▶ Given records
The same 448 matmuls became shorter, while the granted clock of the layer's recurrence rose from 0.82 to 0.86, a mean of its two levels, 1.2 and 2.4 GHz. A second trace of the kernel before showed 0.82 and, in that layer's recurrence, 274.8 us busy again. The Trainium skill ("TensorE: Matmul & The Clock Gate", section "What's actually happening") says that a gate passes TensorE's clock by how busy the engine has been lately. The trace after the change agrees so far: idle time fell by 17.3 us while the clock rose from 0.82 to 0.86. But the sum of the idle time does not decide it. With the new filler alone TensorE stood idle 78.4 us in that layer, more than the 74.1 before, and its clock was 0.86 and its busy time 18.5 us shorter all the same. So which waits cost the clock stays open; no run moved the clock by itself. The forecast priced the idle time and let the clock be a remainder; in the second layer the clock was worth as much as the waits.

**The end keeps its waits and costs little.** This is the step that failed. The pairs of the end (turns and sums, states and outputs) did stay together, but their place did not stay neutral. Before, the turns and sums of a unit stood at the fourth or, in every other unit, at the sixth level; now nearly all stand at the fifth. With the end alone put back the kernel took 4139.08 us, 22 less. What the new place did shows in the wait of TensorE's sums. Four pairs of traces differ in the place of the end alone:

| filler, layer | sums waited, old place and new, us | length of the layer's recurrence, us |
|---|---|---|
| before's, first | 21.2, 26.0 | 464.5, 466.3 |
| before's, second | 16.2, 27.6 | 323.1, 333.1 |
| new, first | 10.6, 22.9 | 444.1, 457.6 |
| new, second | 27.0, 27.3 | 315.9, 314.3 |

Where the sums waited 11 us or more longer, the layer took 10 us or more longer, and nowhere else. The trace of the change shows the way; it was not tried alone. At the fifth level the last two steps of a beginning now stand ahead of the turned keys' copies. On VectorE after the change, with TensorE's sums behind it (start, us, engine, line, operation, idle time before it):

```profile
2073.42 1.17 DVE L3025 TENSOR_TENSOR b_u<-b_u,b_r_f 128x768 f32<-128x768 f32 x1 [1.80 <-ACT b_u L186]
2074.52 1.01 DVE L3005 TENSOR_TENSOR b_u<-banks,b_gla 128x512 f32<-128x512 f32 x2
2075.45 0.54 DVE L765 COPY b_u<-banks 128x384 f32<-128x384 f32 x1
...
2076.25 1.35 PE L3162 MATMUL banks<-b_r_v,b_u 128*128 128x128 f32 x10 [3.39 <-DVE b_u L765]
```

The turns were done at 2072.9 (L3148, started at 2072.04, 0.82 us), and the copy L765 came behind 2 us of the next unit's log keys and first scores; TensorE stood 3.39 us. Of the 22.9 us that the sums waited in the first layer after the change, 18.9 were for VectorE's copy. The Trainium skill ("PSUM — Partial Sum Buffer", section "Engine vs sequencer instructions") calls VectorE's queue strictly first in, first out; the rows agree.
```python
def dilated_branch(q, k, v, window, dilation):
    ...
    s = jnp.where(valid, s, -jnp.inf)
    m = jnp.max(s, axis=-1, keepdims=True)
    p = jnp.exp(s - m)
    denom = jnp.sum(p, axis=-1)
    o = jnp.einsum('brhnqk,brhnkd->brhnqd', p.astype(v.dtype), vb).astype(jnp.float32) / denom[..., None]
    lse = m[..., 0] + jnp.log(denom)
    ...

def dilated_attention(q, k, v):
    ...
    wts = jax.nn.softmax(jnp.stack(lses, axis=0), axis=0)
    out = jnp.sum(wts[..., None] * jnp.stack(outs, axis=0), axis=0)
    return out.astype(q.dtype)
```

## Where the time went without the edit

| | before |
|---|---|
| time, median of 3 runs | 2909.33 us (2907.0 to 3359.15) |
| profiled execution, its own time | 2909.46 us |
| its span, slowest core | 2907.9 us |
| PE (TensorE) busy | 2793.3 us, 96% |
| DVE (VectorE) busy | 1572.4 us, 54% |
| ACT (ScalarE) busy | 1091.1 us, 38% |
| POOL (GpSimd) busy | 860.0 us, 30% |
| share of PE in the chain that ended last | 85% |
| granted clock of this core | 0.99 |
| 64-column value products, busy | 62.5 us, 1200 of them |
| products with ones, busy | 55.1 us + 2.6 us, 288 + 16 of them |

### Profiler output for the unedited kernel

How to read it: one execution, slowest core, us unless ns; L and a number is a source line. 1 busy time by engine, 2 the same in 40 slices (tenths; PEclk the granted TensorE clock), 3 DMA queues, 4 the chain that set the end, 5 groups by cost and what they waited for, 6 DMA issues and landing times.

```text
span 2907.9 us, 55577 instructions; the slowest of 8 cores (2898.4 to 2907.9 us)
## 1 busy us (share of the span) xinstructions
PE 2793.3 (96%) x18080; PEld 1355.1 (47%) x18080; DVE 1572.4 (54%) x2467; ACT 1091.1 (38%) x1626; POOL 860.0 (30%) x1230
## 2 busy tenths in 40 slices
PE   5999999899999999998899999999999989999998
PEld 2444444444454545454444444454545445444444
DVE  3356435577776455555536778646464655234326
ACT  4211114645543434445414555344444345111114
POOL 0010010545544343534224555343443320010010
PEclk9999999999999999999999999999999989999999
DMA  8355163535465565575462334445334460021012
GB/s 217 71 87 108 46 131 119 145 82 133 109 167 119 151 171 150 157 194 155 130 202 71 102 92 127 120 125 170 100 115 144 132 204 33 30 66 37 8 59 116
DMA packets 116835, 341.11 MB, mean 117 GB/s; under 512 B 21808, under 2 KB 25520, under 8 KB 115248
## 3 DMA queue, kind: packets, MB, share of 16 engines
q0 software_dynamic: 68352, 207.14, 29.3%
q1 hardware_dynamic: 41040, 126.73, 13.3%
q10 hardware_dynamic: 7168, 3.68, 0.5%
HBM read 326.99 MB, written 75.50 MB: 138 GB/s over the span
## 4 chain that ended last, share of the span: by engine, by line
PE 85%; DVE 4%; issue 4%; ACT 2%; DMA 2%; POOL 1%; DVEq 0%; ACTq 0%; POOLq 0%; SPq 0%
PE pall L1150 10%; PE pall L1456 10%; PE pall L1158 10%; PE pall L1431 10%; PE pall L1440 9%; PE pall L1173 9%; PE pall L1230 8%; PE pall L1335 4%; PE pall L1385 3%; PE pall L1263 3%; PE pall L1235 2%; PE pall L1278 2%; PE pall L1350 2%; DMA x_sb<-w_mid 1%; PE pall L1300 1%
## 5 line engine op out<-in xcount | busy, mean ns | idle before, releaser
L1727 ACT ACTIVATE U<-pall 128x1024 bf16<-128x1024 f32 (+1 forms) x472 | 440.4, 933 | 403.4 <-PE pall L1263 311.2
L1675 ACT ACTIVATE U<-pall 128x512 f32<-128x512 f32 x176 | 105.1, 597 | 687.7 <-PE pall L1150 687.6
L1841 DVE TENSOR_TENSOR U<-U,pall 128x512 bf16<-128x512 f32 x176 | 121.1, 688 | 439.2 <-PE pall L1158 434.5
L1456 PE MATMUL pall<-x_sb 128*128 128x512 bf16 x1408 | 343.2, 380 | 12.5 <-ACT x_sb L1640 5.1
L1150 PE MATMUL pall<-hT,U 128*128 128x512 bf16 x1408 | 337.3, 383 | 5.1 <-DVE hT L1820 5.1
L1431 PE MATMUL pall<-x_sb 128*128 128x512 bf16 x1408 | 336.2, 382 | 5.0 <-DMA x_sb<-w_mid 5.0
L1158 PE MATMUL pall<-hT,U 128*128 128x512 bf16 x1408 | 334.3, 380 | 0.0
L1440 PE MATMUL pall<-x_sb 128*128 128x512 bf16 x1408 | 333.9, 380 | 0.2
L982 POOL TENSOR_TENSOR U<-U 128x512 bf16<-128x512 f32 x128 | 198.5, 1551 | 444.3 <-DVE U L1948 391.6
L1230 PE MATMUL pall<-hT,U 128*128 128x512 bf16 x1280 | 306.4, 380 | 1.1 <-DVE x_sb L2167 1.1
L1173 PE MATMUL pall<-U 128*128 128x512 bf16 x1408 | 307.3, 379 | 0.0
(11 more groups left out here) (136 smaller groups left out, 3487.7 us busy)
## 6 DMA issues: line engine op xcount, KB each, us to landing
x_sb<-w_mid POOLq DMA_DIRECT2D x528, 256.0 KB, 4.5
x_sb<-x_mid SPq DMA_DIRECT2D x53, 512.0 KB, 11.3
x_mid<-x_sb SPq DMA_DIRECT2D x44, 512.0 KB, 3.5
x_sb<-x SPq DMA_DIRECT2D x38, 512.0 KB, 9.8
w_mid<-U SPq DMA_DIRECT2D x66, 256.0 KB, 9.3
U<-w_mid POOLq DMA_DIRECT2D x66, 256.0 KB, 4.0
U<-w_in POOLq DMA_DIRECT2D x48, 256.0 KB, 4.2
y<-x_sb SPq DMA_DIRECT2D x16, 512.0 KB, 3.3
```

▶ Problem details
Look back at the entries above. Retype the line with "recurrence, us |", the line with "2907.9 us |", and all lines in between.

▶ Expected output
| filler, layer | sums waited, old place and new, us | length of the layer's recurrence, us |
|---|---|---|
| before's, first | 21.2, 26.0 | 464.5, 466.3 |
| before's, second | 16.2, 27.6 | 323.1, 333.1 |
| new, first | 10.6, 22.9 | 444.1, 457.6 |
| new, second | 27.0, 27.3 | 315.9, 314.3 |

Where the sums waited 11 us or more longer, the layer took 10 us or more longer, and nowhere else. The trace of the change shows the way; it was not tried alone. At the fifth level the last two steps of a beginning now stand ahead of the turned keys' copies. On VectorE after the change, with TensorE's sums behind it (start, us, engine, line, operation, idle time before it):

```profile
2073.42 1.17 DVE L3025 TENSOR_TENSOR b_u<-b_u,b_r_f 128x768 f32<-128x768 f32 x1 [1.80 <-ACT b_u L186]
2074.52 1.01 DVE L3005 TENSOR_TENSOR b_u<-banks,b_gla 128x512 f32<-128x512 f32 x2
2075.45 0.54 DVE L765 COPY b_u<-banks 128x384 f32<-128x384 f32 x1
...
2076.25 1.35 PE L3162 MATMUL banks<-b_r_v,b_u 128*128 128x128 f32 x10 [3.39 <-DVE b_u L765]
```

The turns were done at 2072.9 (L3148, started at 2072.04, 0.82 us), and the copy L765 came behind 2 us of the next unit's log keys and first scores; TensorE stood 3.39 us. Of the 22.9 us that the sums waited in the first layer after the change, 18.9 were for VectorE's copy. The Trainium skill ("PSUM — Partial Sum Buffer", section "Engine vs sequencer instructions") calls VectorE's queue strictly first in, first out; the rows agree.
```python
def dilated_branch(q, k, v, window, dilation):
    ...
    s = jnp.where(valid, s, -jnp.inf)
    m = jnp.max(s, axis=-1, keepdims=True)
    p = jnp.exp(s - m)
    denom = jnp.sum(p, axis=-1)
    o = jnp.einsum('brhnqk,brhnkd->brhnqd', p.astype(v.dtype), vb).astype(jnp.float32) / denom[..., None]
    lse = m[..., 0] + jnp.log(denom)
    ...

def dilated_attention(q, k, v):
    ...
    wts = jax.nn.softmax(jnp.stack(lses, axis=0), axis=0)
    out = jnp.sum(wts[..., None] * jnp.stack(outs, axis=0), axis=0)
    return out.astype(q.dtype)
```

## Where the time went without the edit

| | before |
|---|---|
| time, median of 3 runs | 2909.33 us (2907.0 to 3359.15) |
| profiled execution, its own time | 2909.46 us |
| its span, slowest core | 2907.9 us |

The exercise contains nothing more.